▶ EXERCISE
Show, from the records below, all lines that contain the word "tabs".

EXTRACTED RECORDS Block Start

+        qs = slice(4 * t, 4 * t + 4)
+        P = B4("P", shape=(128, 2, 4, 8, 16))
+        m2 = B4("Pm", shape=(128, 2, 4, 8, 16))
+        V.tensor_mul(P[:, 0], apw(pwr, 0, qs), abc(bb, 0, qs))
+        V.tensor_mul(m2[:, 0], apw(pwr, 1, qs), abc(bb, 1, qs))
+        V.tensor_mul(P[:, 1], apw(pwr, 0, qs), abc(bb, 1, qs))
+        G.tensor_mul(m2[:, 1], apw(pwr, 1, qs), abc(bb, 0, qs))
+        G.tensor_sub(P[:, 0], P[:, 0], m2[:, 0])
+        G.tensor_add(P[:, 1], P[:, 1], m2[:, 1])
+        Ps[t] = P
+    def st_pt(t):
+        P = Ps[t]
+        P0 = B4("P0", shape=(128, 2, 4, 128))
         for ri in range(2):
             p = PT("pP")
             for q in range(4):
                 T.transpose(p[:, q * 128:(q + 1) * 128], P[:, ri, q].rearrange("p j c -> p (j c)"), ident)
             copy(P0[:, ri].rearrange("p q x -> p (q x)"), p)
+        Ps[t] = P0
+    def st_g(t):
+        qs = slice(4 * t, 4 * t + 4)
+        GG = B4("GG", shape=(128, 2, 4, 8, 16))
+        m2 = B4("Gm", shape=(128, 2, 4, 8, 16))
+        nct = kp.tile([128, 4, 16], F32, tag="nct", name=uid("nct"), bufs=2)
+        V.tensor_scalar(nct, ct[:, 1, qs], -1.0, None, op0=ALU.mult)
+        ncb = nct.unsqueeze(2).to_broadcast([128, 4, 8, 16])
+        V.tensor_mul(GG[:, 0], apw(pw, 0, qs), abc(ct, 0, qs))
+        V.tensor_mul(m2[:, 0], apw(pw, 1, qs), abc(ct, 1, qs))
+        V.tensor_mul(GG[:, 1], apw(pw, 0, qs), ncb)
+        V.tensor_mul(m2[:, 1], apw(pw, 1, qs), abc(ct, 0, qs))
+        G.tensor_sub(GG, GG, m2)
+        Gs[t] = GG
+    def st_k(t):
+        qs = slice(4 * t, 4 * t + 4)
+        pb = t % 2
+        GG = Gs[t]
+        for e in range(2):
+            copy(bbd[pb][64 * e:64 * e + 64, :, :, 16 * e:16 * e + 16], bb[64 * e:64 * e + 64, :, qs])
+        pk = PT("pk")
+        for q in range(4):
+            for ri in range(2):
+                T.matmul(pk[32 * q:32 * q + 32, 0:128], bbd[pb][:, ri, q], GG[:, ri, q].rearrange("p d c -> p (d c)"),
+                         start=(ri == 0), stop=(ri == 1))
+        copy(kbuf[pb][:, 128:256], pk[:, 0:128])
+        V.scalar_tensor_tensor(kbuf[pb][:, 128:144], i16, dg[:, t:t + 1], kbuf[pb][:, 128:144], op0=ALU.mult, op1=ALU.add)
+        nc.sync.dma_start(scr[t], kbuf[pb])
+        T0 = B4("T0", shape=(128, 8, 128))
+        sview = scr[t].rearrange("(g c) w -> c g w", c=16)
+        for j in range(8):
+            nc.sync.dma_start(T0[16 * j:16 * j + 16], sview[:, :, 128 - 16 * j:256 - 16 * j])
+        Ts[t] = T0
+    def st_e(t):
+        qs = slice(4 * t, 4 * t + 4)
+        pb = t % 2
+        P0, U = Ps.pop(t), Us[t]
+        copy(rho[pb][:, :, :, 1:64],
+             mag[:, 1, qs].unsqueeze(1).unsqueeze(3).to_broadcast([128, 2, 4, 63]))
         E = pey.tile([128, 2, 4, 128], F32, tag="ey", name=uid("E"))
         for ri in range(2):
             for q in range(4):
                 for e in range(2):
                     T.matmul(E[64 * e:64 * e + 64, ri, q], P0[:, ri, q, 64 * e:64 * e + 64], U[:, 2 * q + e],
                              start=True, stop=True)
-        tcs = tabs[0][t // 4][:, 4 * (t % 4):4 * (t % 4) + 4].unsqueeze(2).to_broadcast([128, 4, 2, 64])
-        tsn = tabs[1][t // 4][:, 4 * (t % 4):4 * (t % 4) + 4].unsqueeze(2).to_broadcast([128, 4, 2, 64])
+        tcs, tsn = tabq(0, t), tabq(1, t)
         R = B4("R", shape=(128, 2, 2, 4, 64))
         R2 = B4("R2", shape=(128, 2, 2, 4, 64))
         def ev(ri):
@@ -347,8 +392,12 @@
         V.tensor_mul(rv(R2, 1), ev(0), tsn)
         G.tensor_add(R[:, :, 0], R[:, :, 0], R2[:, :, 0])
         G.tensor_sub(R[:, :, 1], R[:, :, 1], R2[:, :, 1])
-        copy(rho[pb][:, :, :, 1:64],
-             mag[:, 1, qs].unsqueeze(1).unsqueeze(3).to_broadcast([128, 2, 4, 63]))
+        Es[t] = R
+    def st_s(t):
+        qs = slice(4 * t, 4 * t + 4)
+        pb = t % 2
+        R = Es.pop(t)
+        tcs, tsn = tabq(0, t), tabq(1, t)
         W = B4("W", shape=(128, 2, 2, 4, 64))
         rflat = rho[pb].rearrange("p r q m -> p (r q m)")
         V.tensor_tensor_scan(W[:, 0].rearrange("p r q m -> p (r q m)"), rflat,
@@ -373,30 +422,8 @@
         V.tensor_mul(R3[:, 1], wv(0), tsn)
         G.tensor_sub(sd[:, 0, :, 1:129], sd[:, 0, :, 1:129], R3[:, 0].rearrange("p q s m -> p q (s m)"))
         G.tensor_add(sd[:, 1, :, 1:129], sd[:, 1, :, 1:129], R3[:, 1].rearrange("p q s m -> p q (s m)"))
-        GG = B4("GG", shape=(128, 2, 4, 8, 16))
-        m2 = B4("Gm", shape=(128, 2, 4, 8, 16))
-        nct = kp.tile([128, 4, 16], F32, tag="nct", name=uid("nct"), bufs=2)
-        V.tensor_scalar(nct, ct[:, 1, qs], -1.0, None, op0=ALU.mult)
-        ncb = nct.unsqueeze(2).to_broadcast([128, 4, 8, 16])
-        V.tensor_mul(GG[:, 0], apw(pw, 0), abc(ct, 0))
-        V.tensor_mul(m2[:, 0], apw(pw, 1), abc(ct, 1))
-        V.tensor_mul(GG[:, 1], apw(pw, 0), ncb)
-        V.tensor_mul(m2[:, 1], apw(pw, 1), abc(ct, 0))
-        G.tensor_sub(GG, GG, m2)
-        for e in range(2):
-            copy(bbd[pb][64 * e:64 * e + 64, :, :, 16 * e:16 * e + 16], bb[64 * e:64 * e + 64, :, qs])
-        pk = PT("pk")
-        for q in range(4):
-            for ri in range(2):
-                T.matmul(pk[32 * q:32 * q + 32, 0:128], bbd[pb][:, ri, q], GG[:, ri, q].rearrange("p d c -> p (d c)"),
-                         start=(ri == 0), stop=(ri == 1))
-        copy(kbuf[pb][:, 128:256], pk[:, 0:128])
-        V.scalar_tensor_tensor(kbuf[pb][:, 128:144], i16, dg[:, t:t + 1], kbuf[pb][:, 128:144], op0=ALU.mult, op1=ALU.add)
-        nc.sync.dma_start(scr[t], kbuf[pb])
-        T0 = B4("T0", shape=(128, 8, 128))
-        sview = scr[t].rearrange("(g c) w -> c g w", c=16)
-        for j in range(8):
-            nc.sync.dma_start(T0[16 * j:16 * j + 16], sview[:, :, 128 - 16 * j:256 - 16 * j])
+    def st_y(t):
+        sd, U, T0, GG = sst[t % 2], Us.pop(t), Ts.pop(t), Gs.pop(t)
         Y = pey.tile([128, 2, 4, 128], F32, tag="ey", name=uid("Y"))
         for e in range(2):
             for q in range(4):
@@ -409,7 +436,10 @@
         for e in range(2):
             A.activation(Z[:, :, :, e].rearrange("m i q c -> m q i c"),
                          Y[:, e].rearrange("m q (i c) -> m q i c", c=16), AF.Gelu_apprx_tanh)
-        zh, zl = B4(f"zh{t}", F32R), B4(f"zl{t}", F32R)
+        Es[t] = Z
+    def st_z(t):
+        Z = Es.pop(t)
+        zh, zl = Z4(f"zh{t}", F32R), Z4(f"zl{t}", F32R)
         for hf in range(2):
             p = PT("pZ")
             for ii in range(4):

EXTRACTED RECORDS Block End

▶ OUTPUT BELOW
-        tcs = tabs[0][t // 4][:, 4 * (t % 4):4 * (t % 4) + 4].unsqueeze(2).to_broadcast([128, 4, 2, 64])
-        tsn = tabs[1][t // 4][:, 4 * (t % 4):4 * (t % 4) + 4].unsqueeze(2).to_broadcast([128, 4, 2, 64])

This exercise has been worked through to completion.